Collected data
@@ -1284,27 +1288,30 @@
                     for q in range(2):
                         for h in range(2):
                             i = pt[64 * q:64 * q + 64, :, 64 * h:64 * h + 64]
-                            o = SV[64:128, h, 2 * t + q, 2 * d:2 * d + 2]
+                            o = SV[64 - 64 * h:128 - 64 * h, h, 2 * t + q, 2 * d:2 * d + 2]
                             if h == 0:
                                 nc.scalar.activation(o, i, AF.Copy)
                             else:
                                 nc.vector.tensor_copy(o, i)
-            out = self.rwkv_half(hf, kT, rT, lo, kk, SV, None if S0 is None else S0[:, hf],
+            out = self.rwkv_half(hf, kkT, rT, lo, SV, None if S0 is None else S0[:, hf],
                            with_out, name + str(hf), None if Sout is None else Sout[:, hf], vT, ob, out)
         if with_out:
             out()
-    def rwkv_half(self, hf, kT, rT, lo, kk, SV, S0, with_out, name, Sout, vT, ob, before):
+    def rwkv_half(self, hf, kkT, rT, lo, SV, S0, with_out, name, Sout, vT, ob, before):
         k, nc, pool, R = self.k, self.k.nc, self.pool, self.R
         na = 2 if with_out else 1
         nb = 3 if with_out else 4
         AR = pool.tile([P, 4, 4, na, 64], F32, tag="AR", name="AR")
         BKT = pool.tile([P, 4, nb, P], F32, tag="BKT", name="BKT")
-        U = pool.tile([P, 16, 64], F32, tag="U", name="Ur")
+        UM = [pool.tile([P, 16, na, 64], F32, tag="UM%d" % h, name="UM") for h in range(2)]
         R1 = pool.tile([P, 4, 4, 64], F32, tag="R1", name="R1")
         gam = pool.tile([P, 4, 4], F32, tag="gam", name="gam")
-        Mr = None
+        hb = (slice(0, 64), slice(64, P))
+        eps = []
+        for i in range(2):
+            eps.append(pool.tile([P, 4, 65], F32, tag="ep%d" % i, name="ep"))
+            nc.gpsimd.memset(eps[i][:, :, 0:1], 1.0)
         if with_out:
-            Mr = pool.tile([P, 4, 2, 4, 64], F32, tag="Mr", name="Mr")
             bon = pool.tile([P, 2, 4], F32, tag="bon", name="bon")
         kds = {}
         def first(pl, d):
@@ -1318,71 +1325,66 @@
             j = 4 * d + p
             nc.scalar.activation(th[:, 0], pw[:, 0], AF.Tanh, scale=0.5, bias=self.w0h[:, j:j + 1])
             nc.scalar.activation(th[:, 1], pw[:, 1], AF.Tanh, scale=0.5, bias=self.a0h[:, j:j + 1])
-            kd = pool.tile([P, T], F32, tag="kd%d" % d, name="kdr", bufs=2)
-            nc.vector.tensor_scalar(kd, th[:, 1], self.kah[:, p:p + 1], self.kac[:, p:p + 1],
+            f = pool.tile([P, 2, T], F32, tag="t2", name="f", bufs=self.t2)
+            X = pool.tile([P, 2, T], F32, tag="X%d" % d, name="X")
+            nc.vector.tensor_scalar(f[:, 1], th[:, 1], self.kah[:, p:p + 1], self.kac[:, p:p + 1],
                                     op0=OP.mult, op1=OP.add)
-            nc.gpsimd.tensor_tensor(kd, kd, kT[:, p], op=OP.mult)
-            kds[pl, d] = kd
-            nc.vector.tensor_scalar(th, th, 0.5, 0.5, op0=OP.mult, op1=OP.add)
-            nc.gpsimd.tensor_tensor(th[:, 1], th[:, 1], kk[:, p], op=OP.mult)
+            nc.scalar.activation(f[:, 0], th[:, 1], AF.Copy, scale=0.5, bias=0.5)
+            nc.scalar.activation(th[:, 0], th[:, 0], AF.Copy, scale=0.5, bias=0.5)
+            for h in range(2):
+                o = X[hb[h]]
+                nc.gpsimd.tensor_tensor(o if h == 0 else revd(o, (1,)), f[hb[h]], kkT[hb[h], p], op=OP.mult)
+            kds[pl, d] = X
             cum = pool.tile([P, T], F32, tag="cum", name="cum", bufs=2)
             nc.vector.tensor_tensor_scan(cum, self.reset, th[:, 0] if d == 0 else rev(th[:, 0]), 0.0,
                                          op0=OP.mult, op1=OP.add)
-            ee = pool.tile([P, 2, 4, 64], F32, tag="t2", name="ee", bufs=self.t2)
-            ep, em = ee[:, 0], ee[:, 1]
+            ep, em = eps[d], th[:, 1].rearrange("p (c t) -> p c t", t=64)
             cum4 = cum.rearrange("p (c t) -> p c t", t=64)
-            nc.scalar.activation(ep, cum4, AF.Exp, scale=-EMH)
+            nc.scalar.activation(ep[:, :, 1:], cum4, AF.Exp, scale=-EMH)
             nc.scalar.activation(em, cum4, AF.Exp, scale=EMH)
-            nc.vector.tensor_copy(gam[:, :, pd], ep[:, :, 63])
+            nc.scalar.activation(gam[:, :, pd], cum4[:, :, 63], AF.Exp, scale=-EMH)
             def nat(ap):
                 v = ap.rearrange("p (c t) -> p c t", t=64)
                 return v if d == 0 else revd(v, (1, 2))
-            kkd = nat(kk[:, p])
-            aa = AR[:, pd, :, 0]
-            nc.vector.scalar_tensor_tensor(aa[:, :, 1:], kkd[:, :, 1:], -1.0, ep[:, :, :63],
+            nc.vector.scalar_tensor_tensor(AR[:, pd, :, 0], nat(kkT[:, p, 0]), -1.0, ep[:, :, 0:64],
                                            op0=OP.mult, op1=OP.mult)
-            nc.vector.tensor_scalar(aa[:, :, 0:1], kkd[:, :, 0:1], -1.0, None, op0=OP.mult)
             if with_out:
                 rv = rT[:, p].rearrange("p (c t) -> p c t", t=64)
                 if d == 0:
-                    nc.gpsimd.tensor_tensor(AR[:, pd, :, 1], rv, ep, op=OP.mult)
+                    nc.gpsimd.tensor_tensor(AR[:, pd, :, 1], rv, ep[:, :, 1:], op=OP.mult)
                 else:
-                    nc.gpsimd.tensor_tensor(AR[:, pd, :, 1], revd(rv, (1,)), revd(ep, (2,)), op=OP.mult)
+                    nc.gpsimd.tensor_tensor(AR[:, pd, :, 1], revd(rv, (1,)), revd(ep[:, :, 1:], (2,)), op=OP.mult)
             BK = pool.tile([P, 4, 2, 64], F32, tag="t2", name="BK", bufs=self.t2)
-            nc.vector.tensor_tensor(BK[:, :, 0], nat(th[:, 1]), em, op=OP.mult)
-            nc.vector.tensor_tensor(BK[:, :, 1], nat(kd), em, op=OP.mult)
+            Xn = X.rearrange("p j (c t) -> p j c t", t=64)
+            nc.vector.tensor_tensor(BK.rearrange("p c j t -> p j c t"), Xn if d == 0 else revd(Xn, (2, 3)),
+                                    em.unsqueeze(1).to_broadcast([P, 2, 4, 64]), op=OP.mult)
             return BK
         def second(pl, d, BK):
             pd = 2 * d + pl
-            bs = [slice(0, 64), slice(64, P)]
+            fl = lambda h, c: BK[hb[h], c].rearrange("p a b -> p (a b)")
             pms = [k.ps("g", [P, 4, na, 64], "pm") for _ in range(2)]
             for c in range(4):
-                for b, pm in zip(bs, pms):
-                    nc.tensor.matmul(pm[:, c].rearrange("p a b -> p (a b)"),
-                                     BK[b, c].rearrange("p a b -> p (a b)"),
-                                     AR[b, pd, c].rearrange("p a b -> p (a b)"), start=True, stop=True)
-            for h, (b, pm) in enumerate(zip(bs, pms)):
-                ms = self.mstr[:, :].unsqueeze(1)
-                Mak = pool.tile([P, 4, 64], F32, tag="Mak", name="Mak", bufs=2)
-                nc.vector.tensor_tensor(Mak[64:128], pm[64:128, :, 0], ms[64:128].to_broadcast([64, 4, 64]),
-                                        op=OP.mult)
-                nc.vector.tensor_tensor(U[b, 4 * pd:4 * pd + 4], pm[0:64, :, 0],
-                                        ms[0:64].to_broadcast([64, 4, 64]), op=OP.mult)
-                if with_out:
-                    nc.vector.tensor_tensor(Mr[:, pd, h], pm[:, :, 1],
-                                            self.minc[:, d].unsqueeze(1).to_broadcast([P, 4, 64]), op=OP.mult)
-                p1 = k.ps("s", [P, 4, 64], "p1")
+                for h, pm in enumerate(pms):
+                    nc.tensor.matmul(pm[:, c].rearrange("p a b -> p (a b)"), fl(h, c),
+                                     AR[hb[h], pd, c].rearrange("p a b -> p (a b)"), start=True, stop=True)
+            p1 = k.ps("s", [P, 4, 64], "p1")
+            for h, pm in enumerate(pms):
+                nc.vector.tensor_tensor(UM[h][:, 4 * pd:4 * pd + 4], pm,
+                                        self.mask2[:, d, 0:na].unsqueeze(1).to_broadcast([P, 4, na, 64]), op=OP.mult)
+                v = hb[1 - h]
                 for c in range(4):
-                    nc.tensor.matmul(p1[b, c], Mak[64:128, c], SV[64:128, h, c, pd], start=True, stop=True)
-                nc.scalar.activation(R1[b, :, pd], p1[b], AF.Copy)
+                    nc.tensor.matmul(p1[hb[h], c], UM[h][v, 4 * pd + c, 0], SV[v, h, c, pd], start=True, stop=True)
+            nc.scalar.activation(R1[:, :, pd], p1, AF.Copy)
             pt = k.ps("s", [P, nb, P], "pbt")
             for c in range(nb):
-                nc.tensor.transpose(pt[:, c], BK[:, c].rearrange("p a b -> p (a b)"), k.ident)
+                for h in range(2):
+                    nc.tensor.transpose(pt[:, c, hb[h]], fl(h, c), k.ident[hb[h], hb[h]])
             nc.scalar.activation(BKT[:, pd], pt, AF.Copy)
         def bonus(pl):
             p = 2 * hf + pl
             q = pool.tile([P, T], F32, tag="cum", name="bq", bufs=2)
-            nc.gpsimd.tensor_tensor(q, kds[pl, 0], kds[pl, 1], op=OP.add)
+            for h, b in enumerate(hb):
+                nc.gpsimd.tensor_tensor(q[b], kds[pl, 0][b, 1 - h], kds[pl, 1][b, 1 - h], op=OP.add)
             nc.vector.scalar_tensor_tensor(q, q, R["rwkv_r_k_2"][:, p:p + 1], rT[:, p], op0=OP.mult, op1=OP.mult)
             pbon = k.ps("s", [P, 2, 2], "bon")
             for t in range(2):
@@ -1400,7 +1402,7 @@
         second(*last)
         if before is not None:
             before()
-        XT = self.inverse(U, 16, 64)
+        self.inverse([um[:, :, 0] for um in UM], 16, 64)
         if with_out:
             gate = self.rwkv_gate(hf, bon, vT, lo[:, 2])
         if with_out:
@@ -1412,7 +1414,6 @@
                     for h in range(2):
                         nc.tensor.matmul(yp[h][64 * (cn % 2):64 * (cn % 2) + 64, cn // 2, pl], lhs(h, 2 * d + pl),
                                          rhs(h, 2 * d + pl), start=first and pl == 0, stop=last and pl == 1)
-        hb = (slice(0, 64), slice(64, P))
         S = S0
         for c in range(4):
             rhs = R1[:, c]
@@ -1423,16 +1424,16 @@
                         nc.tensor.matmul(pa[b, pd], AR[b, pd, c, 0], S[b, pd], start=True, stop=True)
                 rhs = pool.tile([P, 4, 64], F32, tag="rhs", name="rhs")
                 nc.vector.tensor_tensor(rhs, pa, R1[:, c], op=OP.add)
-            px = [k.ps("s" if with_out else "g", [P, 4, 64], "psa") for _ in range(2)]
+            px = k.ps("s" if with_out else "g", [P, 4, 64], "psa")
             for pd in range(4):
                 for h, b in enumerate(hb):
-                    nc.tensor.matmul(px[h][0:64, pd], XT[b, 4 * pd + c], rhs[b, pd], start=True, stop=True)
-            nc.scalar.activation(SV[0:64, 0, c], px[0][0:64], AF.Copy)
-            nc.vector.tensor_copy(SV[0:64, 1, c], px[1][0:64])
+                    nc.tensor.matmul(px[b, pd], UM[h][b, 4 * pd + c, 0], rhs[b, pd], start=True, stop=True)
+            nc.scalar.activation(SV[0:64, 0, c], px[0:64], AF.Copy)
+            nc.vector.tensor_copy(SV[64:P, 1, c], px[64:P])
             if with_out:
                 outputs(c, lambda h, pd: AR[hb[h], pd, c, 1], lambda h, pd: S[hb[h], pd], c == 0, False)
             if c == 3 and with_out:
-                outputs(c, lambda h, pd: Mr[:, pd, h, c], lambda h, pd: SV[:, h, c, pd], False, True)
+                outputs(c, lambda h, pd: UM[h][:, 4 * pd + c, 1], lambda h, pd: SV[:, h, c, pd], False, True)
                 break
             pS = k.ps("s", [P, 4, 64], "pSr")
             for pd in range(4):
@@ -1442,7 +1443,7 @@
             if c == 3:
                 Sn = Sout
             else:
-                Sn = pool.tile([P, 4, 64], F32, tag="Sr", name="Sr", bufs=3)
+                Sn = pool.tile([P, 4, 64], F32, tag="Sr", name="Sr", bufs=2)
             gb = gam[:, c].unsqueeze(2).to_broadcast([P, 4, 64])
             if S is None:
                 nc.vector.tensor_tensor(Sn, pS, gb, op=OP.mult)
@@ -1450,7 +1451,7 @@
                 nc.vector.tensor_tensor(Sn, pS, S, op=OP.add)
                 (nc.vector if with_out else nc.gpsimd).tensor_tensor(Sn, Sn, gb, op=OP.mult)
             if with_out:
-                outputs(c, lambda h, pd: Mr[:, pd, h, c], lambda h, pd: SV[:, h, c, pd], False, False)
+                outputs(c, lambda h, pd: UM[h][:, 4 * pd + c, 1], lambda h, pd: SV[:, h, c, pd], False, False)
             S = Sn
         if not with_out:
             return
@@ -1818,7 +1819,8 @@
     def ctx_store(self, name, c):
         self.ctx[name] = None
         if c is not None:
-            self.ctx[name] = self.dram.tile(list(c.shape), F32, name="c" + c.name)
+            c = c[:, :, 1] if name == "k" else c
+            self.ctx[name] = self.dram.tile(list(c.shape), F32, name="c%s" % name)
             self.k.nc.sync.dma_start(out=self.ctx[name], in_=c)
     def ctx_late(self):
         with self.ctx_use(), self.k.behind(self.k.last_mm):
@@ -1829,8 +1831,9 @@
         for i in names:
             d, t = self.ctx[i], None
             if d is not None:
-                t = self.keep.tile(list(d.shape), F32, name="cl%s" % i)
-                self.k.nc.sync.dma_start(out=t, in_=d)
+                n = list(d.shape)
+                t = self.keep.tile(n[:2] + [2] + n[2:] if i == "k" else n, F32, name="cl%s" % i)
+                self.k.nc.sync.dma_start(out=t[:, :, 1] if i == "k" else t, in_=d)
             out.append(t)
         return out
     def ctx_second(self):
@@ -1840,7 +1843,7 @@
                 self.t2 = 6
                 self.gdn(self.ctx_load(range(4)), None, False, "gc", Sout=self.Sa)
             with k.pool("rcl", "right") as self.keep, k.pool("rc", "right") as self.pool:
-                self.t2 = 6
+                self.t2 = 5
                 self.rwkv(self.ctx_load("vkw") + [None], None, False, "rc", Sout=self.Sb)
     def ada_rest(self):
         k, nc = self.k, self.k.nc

▶ _Work instructions_
Write down every line of the data above that includes the string "inverse".

▶ _Written response_
-        XT = self.inverse(U, 16, 64)
+        self.inverse([um[:, :, 0] for um in UM], 16, 64)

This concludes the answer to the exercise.